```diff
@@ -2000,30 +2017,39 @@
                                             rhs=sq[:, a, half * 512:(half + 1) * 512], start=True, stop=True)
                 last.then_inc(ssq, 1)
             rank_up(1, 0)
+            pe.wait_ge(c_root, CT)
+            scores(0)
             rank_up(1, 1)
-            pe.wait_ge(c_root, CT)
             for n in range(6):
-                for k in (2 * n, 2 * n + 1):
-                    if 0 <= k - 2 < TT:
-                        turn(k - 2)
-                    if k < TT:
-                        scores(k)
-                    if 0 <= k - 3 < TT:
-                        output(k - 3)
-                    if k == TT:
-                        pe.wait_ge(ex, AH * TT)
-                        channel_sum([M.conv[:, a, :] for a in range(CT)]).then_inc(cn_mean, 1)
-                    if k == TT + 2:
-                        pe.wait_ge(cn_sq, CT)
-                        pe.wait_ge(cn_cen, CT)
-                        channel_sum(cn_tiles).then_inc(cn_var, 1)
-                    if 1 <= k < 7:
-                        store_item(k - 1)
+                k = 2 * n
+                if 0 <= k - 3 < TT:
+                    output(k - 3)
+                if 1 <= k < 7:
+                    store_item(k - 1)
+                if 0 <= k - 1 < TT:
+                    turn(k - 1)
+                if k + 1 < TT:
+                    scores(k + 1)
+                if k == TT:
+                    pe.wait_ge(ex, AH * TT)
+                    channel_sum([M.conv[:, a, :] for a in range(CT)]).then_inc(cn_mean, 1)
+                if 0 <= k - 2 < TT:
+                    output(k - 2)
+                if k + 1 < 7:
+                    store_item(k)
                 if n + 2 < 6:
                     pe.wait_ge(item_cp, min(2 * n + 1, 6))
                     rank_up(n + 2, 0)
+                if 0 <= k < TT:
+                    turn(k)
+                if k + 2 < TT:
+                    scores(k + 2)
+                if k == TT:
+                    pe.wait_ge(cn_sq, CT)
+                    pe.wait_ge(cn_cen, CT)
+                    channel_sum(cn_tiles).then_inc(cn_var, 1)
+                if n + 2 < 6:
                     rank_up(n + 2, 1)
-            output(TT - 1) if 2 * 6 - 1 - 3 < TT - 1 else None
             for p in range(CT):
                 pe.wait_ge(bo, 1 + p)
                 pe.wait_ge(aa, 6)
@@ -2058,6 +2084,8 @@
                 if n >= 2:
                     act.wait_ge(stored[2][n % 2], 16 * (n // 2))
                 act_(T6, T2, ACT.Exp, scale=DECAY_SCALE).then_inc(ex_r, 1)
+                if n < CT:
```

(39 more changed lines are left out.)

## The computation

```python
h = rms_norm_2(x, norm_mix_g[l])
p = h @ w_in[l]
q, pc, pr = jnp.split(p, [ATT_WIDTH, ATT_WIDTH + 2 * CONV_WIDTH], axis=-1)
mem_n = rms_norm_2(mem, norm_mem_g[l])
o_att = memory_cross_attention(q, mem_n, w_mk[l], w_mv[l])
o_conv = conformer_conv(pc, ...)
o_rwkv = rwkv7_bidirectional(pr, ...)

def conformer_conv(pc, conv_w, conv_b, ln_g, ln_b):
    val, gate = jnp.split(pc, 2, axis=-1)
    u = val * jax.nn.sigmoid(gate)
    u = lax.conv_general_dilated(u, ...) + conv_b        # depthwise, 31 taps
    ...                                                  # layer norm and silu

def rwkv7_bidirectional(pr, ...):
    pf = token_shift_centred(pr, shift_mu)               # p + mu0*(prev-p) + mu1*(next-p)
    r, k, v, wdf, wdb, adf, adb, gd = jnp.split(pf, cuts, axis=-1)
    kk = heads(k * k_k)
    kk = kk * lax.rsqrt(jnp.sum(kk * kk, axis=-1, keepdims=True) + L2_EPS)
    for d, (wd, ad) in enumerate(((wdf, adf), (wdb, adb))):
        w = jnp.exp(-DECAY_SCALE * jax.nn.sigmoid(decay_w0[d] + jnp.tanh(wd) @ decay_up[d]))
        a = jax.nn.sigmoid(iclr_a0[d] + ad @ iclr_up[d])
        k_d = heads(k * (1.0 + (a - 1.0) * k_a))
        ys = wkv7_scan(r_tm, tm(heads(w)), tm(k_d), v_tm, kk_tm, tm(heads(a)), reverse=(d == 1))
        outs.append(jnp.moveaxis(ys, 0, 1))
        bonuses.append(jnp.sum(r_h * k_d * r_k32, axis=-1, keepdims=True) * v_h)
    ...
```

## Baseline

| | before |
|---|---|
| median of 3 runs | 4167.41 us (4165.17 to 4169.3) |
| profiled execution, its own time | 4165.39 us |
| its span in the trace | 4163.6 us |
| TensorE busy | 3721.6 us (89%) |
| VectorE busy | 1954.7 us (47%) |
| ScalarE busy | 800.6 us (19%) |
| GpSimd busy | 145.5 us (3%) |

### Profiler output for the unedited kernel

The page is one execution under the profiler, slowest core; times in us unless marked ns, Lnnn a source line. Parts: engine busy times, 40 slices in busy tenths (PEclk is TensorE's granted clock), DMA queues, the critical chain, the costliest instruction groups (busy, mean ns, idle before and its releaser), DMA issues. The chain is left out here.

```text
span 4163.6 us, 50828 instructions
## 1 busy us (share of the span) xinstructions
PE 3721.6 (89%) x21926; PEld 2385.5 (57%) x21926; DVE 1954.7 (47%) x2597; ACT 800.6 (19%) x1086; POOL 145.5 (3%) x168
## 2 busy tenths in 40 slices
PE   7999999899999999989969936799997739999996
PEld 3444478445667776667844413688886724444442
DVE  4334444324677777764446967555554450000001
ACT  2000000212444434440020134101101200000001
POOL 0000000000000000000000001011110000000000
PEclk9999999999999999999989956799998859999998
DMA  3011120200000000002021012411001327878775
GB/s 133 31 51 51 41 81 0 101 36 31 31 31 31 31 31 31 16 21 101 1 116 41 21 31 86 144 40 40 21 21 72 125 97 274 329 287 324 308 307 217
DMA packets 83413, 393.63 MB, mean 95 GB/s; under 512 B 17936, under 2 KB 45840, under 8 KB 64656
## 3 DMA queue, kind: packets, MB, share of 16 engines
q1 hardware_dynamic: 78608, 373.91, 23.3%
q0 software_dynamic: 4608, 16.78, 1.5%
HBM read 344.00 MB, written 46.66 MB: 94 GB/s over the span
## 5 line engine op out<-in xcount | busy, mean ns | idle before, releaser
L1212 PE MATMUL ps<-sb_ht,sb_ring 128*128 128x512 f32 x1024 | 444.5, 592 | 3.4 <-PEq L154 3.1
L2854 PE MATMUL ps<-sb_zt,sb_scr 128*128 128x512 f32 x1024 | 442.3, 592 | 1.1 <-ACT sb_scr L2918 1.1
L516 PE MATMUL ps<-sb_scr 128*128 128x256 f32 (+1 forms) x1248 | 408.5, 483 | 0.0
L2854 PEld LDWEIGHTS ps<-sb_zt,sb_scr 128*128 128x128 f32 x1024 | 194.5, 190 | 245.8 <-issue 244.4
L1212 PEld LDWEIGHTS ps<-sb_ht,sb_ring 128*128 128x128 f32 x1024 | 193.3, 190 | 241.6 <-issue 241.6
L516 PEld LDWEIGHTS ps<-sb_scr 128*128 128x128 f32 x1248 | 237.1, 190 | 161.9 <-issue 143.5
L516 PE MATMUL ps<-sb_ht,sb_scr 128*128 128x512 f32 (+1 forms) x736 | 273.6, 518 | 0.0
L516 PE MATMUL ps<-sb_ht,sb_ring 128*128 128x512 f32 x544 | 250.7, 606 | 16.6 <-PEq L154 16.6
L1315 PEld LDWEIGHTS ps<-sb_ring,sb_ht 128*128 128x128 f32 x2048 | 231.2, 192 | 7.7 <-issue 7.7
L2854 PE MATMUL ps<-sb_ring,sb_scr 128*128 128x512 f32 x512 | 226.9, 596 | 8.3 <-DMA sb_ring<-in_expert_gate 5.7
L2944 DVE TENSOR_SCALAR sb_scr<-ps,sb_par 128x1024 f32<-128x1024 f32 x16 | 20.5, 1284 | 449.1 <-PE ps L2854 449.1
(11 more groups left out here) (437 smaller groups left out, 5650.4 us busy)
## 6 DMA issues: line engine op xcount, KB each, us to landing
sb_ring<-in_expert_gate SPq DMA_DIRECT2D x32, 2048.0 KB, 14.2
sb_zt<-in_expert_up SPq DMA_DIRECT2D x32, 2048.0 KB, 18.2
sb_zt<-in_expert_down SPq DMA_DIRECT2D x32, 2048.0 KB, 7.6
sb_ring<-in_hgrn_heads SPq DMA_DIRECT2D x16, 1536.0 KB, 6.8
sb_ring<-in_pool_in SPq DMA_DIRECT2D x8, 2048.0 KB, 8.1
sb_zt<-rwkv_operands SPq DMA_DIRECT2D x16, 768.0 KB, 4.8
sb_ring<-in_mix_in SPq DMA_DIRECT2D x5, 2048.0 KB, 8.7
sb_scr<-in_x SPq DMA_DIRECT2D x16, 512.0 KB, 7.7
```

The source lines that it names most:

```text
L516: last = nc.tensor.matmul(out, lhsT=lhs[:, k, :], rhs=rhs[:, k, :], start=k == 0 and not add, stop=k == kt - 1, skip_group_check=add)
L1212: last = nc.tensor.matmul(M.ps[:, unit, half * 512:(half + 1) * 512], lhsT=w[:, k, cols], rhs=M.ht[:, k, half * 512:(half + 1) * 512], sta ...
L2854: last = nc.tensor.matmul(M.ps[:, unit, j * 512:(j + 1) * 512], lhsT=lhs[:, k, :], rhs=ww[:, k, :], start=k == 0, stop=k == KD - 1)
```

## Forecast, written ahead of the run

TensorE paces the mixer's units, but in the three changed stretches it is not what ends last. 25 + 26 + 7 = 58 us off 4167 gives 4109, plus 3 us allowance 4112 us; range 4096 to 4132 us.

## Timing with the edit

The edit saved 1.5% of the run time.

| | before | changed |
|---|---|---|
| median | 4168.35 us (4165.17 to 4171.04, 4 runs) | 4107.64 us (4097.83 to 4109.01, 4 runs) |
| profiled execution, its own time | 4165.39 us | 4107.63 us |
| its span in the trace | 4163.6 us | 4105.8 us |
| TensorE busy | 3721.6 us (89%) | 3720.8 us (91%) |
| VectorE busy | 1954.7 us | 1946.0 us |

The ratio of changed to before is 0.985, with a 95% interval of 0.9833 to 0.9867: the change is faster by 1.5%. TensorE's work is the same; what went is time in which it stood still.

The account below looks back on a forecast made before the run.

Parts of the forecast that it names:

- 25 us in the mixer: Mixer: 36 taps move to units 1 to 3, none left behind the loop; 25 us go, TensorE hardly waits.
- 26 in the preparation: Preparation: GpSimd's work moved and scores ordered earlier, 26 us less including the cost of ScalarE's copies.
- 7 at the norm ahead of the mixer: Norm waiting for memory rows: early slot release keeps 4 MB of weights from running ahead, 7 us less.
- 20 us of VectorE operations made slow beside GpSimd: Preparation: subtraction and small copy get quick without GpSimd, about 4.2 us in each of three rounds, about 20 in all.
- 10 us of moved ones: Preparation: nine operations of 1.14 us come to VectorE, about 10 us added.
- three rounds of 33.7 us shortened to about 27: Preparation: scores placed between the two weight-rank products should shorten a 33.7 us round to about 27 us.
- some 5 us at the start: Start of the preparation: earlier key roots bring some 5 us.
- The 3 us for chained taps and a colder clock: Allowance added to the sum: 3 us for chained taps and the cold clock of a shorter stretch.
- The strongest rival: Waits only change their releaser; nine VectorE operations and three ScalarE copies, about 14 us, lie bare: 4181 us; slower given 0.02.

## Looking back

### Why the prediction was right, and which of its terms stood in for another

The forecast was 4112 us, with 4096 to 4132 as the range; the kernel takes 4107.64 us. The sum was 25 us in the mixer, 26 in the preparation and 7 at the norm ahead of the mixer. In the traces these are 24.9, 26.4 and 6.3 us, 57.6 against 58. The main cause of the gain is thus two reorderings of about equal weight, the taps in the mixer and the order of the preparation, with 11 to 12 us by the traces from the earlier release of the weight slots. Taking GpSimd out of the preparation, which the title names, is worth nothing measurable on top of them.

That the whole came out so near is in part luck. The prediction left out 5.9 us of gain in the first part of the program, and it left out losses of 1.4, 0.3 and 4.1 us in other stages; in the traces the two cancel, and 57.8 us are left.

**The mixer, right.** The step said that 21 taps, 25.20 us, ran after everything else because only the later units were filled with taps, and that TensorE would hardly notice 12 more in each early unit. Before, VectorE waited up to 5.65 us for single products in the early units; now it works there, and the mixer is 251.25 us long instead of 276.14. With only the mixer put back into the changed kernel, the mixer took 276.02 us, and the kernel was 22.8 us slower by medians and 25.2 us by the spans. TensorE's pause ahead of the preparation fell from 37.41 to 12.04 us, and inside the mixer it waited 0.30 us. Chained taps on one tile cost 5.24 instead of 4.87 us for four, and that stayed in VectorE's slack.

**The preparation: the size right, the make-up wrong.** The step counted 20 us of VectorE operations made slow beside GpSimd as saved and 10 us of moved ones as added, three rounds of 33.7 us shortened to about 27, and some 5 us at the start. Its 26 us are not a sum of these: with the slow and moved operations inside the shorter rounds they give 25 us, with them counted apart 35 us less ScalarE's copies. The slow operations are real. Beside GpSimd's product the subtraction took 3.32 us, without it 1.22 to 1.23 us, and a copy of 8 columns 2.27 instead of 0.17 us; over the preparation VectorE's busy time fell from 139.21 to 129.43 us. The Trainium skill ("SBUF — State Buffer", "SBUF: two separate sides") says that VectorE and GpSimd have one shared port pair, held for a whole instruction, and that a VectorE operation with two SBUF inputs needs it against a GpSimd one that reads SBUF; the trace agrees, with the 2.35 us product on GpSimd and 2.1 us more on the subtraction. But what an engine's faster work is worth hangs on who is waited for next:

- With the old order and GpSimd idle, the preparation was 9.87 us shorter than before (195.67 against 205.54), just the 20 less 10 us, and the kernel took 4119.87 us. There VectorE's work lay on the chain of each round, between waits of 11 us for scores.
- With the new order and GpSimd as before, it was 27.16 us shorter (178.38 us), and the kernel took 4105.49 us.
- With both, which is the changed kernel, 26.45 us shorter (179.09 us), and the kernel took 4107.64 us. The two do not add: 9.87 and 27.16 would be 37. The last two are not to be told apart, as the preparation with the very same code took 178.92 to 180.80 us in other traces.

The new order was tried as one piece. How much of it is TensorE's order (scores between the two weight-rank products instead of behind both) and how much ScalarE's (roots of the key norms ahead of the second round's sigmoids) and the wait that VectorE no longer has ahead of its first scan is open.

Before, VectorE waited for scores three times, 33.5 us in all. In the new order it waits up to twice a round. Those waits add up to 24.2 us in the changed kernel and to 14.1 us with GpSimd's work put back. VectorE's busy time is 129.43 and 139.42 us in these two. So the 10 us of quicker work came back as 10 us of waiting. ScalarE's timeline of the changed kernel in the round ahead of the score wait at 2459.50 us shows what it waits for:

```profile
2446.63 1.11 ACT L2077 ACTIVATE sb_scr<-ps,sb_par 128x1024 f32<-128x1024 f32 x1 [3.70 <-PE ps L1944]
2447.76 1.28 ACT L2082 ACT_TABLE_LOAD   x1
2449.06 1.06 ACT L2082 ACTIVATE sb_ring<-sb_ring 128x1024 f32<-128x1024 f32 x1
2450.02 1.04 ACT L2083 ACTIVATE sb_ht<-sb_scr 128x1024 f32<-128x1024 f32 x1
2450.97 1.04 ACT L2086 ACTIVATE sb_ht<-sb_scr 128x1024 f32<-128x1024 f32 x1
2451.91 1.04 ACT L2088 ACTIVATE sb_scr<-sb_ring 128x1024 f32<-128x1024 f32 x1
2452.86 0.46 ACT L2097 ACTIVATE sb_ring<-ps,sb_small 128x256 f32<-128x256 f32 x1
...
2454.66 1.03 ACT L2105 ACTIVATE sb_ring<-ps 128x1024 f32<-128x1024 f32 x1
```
◇ ◇ ◇
What you have to do:
Which lines of the data contain the string "idle"? Copy each one.

Output for this exercise:
The page is one execution under the profiler, slowest core; times in us unless marked ns, Lnnn a source line. Parts: engine busy times, 40 slices in busy tenths (PEclk is TensorE's granted clock), DMA queues, the critical chain, the costliest instruction groups (busy, mean ns, idle before and its releaser), DMA issues. The chain is left out here.
## 5 line engine op out<-in xcount | busy, mean ns | idle before, releaser
- With the old order and GpSimd idle, the preparation was 9.87 us shorter than before (195.67 against 205.54), just the 20 less 10 us, and the kernel took 4119.87 us. There VectorE's work lay on the chain of each round, between waits of 11 us for scores.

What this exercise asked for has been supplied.